*WHAT NEEDS TO BE DONE*. Where does the word "bits" appear in the data? Copy every line that holds it.

*EXERCISE MATERIALS*.
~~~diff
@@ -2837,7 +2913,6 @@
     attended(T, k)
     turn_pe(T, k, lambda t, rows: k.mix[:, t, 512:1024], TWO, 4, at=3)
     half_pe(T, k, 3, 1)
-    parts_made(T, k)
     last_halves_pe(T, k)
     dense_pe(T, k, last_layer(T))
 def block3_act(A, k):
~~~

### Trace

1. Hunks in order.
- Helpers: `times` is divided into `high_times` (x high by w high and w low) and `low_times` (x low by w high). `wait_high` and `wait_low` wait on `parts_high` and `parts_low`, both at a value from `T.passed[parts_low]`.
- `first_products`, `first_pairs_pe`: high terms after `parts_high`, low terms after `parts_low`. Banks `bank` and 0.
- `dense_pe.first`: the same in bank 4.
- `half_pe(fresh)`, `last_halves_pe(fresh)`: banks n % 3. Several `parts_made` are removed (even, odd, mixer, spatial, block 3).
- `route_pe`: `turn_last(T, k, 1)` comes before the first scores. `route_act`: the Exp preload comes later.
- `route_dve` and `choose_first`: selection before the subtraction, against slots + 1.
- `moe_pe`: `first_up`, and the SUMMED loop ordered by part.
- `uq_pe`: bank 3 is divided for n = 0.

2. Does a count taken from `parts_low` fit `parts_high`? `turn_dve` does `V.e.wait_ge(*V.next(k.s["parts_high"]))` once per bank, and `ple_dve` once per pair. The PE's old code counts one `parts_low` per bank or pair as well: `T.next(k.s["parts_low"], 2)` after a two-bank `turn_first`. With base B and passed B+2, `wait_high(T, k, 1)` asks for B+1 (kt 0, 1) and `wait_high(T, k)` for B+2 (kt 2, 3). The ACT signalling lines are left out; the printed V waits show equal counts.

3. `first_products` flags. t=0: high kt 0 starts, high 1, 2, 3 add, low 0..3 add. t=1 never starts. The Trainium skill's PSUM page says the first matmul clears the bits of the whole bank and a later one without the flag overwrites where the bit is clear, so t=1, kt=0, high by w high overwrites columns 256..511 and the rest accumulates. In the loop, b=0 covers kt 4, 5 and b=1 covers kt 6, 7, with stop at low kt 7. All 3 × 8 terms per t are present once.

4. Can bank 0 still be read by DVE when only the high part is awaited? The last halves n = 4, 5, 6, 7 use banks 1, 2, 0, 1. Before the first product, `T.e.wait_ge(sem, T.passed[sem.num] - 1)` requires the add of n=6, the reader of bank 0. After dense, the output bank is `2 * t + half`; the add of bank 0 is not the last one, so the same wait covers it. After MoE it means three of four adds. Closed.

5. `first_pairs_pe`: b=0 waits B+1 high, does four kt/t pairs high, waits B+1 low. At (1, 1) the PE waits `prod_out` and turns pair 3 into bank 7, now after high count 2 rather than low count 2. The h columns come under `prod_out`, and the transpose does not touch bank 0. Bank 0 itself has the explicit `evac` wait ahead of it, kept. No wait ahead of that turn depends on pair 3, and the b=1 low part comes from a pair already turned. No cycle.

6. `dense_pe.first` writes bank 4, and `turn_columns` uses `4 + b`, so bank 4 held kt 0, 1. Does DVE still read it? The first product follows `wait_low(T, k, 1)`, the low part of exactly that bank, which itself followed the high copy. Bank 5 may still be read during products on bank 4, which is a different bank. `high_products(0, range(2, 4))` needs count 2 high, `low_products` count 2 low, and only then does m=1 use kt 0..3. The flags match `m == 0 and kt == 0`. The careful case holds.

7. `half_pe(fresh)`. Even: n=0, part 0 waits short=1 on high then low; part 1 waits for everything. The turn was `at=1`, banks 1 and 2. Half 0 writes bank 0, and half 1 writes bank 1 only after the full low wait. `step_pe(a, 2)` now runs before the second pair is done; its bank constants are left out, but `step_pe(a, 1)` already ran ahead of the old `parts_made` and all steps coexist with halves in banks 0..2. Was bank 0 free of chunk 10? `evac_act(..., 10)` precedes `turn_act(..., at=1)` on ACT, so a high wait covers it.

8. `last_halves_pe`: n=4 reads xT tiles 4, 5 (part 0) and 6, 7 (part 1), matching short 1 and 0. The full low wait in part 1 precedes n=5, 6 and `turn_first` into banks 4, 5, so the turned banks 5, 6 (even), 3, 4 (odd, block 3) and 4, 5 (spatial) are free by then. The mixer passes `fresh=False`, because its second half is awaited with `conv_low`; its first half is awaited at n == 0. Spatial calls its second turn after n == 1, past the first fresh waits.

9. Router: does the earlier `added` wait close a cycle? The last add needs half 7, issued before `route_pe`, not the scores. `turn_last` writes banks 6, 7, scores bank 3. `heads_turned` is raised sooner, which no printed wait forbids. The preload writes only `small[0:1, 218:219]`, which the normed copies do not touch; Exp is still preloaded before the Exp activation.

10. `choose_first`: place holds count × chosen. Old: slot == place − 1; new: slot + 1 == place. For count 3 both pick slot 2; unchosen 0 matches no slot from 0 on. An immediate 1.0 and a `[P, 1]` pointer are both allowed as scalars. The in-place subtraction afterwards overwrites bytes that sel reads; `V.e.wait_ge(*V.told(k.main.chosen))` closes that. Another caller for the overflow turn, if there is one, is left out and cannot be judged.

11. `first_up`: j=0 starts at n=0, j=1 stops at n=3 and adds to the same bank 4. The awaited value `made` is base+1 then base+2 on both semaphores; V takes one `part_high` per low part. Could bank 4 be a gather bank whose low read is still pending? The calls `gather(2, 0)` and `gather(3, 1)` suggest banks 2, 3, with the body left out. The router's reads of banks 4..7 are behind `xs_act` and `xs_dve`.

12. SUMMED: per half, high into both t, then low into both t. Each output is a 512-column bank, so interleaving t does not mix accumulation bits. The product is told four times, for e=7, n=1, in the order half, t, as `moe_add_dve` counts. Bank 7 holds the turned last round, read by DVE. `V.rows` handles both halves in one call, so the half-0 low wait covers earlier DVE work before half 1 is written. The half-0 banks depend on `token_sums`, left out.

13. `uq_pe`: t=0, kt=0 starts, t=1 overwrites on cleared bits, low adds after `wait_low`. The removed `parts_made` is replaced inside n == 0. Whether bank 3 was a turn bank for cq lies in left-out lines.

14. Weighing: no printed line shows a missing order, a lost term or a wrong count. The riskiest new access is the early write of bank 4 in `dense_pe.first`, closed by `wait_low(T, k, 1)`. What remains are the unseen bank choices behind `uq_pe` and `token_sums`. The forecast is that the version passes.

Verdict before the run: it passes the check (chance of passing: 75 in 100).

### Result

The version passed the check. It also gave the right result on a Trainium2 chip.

*ANSWER BELOW*.
3. `first_products` flags. t=0: high kt 0 starts, high 1, 2, 3 add, low 0..3 add. t=1 never starts. The Trainium skill's PSUM page says the first matmul clears the bits of the whole bank and a later one without the flag overwrites where the bit is clear, so t=1, kt=0, high by w high overwrites columns 256..511 and the rest accumulates. In the loop, b=0 covers kt 4, 5 and b=1 covers kt 6, 7, with stop at low kt 7. All 3 × 8 terms per t are present once.
12. SUMMED: per half, high into both t, then low into both t. Each output is a 512-column bank, so interleaving t does not mix accumulation bits. The product is told four times, for e=7, n=1, in the order half, t, as `moe_add_dve` counts. Bank 7 holds the turned last round, read by DVE. `V.rows` handles both halves in one call, so the half-0 low wait covers earlier DVE work before half 1 is written. The half-0 banks depend on `token_sums`, left out.
13. `uq_pe`: t=0, kt=0 starts, t=1 overwrites on cleared bits, low adds after `wait_low`. The removed `parts_made` is replaced inside n == 0. Whether bank 3 was a turn bank for cq lies in left-out lines.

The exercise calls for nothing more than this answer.